#### WORK INSTRUCTIONS:
The records below are made of lines; count those holding the word "memory" and give the number only.

Records excerpted from a collection
○ ○ ○ ○ ○
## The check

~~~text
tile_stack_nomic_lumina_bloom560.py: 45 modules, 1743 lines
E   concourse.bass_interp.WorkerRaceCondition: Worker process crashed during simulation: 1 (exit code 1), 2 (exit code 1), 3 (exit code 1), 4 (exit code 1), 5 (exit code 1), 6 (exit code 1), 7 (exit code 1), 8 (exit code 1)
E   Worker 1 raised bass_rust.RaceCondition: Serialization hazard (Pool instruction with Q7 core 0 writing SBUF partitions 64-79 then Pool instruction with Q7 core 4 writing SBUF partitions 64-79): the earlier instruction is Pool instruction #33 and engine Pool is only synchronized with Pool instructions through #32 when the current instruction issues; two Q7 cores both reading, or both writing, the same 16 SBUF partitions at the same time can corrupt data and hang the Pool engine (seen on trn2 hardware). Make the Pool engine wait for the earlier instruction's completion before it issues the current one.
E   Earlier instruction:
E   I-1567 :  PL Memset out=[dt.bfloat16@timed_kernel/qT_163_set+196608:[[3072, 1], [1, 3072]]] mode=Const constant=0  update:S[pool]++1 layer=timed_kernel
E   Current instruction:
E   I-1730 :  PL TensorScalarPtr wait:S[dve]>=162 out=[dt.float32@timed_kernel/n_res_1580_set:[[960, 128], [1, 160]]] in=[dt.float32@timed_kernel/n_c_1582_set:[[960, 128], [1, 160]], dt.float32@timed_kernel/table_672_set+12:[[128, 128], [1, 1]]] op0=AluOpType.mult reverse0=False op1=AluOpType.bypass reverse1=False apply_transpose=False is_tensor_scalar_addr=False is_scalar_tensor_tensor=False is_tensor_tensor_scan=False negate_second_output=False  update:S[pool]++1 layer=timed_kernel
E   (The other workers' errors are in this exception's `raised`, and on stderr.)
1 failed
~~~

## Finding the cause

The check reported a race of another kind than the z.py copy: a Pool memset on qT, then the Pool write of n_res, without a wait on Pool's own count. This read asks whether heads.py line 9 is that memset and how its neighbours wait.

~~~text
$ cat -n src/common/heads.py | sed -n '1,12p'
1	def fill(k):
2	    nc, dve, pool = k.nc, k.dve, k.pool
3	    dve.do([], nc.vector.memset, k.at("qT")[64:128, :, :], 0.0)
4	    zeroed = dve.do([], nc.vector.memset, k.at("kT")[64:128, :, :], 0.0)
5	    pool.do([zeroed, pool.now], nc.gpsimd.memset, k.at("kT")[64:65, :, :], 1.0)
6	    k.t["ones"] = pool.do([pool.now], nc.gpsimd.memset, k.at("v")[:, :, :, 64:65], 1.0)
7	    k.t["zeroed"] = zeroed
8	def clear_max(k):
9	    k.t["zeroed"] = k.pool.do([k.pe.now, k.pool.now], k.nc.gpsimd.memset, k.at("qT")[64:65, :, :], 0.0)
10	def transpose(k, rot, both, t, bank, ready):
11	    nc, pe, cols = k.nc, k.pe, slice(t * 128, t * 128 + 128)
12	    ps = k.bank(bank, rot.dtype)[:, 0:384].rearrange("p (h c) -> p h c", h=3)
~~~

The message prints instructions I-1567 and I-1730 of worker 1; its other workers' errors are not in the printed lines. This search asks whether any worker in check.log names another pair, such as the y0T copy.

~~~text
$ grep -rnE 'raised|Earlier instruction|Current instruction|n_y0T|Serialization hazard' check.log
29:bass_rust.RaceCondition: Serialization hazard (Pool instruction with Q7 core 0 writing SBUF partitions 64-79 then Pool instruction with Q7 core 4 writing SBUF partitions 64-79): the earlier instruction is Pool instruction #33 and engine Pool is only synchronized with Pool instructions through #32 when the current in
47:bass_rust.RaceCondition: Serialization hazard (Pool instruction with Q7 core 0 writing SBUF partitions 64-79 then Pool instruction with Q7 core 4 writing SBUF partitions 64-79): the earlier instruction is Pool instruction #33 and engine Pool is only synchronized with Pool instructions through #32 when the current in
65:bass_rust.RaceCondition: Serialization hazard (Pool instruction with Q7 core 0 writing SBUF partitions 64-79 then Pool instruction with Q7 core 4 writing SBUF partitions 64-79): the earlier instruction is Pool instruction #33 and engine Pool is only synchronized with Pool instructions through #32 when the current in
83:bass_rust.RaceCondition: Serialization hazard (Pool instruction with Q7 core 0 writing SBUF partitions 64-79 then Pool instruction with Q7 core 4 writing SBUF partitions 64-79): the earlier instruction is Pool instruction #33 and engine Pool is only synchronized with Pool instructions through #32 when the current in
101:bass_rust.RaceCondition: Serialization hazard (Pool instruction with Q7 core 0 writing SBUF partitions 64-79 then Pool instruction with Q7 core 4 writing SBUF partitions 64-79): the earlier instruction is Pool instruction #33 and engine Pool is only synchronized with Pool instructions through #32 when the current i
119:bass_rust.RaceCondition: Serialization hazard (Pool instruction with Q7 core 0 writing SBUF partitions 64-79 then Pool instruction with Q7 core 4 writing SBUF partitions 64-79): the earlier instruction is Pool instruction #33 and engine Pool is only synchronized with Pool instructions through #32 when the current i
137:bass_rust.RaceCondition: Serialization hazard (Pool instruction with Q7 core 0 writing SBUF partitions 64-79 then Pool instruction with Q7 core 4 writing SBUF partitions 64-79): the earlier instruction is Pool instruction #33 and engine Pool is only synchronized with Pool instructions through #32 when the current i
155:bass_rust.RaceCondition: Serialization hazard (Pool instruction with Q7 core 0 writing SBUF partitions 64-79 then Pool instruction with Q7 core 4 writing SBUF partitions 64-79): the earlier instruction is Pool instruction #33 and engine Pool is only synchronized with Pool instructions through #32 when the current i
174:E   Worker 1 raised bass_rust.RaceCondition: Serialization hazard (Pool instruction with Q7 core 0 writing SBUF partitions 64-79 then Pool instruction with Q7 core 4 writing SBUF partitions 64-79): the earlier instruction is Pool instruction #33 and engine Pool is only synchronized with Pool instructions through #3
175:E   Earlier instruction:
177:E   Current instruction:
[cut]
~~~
○ ○ ○ ○ ○
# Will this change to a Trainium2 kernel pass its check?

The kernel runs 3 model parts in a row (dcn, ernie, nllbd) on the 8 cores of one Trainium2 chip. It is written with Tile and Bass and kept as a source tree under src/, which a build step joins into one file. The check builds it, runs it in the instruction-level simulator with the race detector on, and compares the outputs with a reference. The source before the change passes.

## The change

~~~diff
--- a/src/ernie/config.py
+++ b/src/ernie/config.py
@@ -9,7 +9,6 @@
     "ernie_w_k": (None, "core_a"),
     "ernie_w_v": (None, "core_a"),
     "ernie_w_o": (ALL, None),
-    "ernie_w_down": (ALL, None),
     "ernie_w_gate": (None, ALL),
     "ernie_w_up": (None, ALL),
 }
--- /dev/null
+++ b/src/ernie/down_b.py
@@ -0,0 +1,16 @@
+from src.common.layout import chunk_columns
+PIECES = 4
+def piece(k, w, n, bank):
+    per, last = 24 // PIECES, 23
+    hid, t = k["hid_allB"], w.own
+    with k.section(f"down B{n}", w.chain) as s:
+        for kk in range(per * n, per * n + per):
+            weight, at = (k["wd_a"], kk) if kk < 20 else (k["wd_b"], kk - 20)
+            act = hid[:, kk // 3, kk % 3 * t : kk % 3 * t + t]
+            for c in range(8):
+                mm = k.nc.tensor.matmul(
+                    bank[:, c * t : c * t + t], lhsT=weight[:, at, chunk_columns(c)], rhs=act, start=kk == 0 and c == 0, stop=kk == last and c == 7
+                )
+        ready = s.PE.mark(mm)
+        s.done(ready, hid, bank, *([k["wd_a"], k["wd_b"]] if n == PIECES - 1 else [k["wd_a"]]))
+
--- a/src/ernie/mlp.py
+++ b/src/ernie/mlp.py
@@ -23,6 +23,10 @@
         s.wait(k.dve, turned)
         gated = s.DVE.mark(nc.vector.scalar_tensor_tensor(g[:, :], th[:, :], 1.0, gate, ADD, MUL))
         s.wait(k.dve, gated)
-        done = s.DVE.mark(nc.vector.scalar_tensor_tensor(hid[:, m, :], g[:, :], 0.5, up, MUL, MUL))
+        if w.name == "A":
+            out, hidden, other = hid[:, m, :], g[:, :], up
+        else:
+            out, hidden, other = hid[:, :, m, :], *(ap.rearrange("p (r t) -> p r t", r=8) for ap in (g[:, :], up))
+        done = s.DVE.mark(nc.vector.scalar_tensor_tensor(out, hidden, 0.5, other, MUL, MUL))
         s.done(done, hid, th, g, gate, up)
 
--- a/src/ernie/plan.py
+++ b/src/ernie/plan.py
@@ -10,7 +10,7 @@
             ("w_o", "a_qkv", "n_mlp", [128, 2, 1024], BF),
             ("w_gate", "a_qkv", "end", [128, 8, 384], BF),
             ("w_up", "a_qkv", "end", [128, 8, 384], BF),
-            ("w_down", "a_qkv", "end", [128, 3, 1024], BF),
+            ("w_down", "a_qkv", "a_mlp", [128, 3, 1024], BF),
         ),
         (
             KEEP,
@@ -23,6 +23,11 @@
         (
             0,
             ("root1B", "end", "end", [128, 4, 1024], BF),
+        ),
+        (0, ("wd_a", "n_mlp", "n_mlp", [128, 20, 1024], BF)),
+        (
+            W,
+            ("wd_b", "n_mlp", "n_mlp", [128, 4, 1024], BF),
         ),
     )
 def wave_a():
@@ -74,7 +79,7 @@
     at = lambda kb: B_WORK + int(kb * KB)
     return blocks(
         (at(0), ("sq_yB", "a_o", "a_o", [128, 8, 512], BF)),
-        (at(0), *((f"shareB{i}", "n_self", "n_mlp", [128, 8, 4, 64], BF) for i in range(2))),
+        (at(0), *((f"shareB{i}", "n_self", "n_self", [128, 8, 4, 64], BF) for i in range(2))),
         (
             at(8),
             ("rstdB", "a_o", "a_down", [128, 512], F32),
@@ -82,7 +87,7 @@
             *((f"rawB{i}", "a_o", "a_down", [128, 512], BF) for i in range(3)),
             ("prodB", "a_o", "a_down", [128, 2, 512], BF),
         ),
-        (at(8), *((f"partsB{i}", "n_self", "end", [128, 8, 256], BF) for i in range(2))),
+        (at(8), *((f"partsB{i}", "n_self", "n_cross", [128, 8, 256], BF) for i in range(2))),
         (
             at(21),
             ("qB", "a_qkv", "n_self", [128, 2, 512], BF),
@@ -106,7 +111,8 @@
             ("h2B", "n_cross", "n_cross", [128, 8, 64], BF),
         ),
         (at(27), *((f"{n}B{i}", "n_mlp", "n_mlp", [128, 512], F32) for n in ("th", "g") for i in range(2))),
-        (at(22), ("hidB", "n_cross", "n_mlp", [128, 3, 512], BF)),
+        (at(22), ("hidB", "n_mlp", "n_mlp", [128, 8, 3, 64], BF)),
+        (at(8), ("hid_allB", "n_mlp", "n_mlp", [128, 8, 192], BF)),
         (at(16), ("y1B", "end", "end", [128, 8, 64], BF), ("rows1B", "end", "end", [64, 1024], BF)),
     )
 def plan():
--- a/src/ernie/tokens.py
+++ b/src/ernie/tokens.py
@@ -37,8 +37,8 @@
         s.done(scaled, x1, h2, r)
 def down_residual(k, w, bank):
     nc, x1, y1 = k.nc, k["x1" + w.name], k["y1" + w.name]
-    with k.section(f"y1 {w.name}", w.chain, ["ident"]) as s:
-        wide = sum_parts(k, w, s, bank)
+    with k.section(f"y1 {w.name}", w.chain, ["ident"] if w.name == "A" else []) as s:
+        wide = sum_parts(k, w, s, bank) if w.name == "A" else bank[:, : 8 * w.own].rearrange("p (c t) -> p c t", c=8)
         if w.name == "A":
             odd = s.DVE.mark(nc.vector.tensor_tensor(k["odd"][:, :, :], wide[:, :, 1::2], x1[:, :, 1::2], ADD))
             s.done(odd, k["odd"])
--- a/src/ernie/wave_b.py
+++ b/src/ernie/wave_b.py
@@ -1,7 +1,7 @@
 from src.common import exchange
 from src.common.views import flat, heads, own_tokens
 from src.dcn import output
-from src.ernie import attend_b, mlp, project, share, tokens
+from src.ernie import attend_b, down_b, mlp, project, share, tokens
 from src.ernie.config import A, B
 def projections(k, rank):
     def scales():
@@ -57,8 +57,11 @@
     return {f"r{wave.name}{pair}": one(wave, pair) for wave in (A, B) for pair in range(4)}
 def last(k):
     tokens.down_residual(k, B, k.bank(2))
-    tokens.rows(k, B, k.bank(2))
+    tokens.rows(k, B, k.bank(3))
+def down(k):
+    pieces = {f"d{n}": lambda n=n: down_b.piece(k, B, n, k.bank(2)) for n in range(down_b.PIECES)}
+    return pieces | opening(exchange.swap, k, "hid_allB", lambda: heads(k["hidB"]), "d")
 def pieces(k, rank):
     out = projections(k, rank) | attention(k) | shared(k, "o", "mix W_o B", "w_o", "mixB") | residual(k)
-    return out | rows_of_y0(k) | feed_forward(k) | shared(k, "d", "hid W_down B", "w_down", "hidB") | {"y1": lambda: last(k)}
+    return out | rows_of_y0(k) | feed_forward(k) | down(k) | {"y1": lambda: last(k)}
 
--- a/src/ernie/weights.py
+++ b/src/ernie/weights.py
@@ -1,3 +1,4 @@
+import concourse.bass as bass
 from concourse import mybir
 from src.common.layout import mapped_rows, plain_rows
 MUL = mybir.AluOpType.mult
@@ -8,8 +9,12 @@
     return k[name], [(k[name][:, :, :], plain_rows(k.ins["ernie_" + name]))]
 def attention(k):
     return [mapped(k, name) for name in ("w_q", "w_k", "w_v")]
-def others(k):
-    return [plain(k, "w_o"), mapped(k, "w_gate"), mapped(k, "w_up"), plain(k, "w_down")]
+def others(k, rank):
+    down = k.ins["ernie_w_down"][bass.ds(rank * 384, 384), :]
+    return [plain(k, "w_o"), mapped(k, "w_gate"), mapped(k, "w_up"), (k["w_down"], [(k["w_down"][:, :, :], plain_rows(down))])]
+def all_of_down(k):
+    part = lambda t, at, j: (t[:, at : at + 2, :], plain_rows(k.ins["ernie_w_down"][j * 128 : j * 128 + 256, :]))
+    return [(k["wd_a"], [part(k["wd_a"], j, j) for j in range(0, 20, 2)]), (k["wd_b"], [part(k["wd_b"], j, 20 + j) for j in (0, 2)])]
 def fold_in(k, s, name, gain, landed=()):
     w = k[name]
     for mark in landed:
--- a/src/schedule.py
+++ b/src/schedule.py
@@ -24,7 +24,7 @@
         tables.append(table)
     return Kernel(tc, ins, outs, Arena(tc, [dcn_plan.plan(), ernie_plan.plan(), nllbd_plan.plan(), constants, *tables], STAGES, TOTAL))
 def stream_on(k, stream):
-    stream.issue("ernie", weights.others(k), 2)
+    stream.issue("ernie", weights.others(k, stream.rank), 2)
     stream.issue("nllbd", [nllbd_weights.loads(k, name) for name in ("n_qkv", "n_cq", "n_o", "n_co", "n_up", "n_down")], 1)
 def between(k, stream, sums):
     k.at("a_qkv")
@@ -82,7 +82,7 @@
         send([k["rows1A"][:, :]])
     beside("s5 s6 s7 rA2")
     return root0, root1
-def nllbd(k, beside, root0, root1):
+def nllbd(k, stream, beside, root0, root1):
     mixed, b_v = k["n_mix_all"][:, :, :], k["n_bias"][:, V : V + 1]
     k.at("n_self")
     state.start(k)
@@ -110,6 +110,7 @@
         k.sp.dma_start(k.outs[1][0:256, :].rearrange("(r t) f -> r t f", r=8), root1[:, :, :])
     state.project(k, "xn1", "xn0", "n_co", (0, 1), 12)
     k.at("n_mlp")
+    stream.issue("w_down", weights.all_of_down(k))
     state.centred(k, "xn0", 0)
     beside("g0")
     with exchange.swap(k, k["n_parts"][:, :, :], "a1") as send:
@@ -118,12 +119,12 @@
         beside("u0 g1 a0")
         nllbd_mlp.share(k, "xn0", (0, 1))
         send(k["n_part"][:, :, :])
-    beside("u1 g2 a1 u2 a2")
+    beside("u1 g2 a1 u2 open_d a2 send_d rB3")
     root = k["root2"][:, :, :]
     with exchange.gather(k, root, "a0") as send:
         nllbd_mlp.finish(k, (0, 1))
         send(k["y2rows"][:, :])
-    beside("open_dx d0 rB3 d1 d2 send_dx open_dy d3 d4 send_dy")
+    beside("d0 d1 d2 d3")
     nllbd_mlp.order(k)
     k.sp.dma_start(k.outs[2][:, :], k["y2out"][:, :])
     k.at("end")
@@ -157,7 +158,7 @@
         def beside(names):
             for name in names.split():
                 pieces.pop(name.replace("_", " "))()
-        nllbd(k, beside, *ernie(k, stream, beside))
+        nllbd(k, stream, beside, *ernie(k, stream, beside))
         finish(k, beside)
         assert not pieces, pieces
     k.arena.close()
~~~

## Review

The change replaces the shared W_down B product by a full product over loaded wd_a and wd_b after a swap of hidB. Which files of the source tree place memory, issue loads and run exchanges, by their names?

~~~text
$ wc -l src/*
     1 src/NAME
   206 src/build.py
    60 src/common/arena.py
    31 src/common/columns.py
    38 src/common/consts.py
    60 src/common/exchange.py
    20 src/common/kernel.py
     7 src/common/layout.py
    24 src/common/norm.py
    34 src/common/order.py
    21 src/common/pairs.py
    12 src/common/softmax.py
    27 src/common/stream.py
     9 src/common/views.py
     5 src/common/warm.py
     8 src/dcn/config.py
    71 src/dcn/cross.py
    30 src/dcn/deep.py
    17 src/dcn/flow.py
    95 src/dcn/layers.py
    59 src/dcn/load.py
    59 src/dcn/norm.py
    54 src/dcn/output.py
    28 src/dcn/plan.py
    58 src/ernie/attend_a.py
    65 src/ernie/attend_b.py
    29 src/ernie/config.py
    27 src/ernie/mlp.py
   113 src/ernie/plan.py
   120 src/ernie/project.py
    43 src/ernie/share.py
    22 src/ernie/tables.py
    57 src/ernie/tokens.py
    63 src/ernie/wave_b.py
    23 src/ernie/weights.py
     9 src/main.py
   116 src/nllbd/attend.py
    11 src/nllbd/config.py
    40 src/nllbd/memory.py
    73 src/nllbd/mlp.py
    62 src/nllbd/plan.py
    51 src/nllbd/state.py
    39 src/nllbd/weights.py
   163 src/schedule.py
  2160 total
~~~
○ ○ ○ ○ ○
#### EXERCISE RESULT:
2